WHAT THE EXERCISE ASKS: Return every record below exactly as written.

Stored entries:
------------------------------

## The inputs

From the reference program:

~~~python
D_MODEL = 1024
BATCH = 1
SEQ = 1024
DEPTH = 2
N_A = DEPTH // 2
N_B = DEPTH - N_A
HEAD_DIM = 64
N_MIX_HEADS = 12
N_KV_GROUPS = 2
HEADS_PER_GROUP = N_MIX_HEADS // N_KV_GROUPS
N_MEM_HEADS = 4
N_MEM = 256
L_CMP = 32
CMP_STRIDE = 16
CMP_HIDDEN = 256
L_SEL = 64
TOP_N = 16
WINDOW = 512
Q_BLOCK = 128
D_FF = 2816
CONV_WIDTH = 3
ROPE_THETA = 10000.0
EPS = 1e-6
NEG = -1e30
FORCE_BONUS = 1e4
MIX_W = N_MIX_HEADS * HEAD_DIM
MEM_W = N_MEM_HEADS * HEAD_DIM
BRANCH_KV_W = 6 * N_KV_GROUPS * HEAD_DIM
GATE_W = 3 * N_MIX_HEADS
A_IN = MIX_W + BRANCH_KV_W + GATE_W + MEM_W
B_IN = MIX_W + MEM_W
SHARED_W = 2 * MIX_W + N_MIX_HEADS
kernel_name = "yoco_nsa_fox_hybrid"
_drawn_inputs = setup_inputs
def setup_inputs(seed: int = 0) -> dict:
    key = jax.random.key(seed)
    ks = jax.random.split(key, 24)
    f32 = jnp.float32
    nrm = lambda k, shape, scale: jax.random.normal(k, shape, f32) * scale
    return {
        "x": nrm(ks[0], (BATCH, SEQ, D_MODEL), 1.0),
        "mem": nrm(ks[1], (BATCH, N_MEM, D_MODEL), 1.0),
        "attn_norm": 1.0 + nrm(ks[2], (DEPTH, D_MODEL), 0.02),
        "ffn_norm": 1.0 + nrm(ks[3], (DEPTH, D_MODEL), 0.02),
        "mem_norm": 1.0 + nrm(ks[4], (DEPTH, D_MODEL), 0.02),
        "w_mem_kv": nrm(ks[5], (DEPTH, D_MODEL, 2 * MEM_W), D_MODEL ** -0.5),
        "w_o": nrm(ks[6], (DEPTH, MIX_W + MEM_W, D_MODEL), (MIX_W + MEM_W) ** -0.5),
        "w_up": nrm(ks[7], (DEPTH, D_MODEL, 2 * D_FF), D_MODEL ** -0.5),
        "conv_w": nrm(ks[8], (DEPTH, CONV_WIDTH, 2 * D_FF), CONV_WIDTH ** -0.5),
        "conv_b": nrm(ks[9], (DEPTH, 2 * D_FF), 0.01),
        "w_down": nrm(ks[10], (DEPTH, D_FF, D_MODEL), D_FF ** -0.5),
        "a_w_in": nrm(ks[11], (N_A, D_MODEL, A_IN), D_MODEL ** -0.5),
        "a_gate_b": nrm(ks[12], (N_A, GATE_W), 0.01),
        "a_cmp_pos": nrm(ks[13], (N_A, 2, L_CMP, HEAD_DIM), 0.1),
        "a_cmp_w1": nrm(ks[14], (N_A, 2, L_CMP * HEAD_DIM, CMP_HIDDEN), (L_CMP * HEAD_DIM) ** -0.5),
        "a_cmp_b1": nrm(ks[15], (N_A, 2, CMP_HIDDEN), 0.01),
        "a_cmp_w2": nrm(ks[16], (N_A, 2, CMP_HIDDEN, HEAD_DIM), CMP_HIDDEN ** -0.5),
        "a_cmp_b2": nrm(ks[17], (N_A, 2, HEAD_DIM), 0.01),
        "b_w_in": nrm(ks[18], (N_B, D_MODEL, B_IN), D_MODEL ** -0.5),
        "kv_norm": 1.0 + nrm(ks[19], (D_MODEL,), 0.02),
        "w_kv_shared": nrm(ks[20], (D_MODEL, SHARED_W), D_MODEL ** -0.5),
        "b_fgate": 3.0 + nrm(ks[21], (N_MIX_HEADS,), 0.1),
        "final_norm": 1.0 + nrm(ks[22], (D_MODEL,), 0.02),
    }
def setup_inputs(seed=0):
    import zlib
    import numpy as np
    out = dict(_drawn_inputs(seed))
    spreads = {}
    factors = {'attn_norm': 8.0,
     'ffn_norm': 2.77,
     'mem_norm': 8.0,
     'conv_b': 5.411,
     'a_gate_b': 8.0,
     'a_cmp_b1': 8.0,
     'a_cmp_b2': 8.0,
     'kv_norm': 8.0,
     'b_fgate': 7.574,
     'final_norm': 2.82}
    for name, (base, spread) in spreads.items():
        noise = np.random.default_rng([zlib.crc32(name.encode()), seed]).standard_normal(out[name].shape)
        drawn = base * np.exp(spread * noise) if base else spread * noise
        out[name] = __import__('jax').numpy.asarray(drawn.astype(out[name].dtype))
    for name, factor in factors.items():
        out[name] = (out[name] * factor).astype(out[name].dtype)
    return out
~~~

------------------------------

ANSWER TO THIS EXERCISE:
## The inputs

From the reference program:

~~~python
D_MODEL = 1024
BATCH = 1
SEQ = 1024
DEPTH = 2
N_A = DEPTH // 2
N_B = DEPTH - N_A
HEAD_DIM = 64
N_MIX_HEADS = 12
N_KV_GROUPS = 2
HEADS_PER_GROUP = N_MIX_HEADS // N_KV_GROUPS
N_MEM_HEADS = 4
N_MEM = 256
L_CMP = 32
CMP_STRIDE = 16
CMP_HIDDEN = 256
L_SEL = 64
TOP_N = 16
WINDOW = 512
Q_BLOCK = 128
D_FF = 2816
CONV_WIDTH = 3
ROPE_THETA = 10000.0
EPS = 1e-6
NEG = -1e30
FORCE_BONUS = 1e4
MIX_W = N_MIX_HEADS * HEAD_DIM
MEM_W = N_MEM_HEADS * HEAD_DIM
BRANCH_KV_W = 6 * N_KV_GROUPS * HEAD_DIM
GATE_W = 3 * N_MIX_HEADS
A_IN = MIX_W + BRANCH_KV_W + GATE_W + MEM_W
B_IN = MIX_W + MEM_W
SHARED_W = 2 * MIX_W + N_MIX_HEADS
kernel_name = "yoco_nsa_fox_hybrid"
_drawn_inputs = setup_inputs
def setup_inputs(seed: int = 0) -> dict:
    key = jax.random.key(seed)
    ks = jax.random.split(key, 24)
    f32 = jnp.float32
    nrm = lambda k, shape, scale: jax.random.normal(k, shape, f32) * scale
    return {
        "x": nrm(ks[0], (BATCH, SEQ, D_MODEL), 1.0),
        "mem": nrm(ks[1], (BATCH, N_MEM, D_MODEL), 1.0),
        "attn_norm": 1.0 + nrm(ks[2], (DEPTH, D_MODEL), 0.02),
        "ffn_norm": 1.0 + nrm(ks[3], (DEPTH, D_MODEL), 0.02),
        "mem_norm": 1.0 + nrm(ks[4], (DEPTH, D_MODEL), 0.02),
        "w_mem_kv": nrm(ks[5], (DEPTH, D_MODEL, 2 * MEM_W), D_MODEL ** -0.5),
        "w_o": nrm(ks[6], (DEPTH, MIX_W + MEM_W, D_MODEL), (MIX_W + MEM_W) ** -0.5),
        "w_up": nrm(ks[7], (DEPTH, D_MODEL, 2 * D_FF), D_MODEL ** -0.5),
        "conv_w": nrm(ks[8], (DEPTH, CONV_WIDTH, 2 * D_FF), CONV_WIDTH ** -0.5),
        "conv_b": nrm(ks[9], (DEPTH, 2 * D_FF), 0.01),
        "w_down": nrm(ks[10], (DEPTH, D_FF, D_MODEL), D_FF ** -0.5),
        "a_w_in": nrm(ks[11], (N_A, D_MODEL, A_IN), D_MODEL ** -0.5),
        "a_gate_b": nrm(ks[12], (N_A, GATE_W), 0.01),
        "a_cmp_pos": nrm(ks[13], (N_A, 2, L_CMP, HEAD_DIM), 0.1),
        "a_cmp_w1": nrm(ks[14], (N_A, 2, L_CMP * HEAD_DIM, CMP_HIDDEN), (L_CMP * HEAD_DIM) ** -0.5),
        "a_cmp_b1": nrm(ks[15], (N_A, 2, CMP_HIDDEN), 0.01),
        "a_cmp_w2": nrm(ks[16], (N_A, 2, CMP_HIDDEN, HEAD_DIM), CMP_HIDDEN ** -0.5),
        "a_cmp_b2": nrm(ks[17], (N_A, 2, HEAD_DIM), 0.01),
        "b_w_in": nrm(ks[18], (N_B, D_MODEL, B_IN), D_MODEL ** -0.5),
        "kv_norm": 1.0 + nrm(ks[19], (D_MODEL,), 0.02),
        "w_kv_shared": nrm(ks[20], (D_MODEL, SHARED_W), D_MODEL ** -0.5),
        "b_fgate": 3.0 + nrm(ks[21], (N_MIX_HEADS,), 0.1),
        "final_norm": 1.0 + nrm(ks[22], (D_MODEL,), 0.02),
    }
def setup_inputs(seed=0):
    import zlib
    import numpy as np
    out = dict(_drawn_inputs(seed))
    spreads = {}
    factors = {'attn_norm': 8.0,
     'ffn_norm': 2.77,
     'mem_norm': 8.0,
     'conv_b': 5.411,
     'a_gate_b': 8.0,
     'a_cmp_b1': 8.0,
     'a_cmp_b2': 8.0,
     'kv_norm': 8.0,
     'b_fgate': 7.574,
     'final_norm': 2.82}
    for name, (base, spread) in spreads.items():
        noise = np.random.default_rng([zlib.crc32(name.encode()), seed]).standard_normal(out[name].shape)
        drawn = base * np.exp(spread * noise) if base else spread * noise
        out[name] = __import__('jax').numpy.asarray(drawn.astype(out[name].dtype))
    for name, factor in factors.items():
        out[name] = (out[name] * factor).astype(out[name].dtype)
    return out
~~~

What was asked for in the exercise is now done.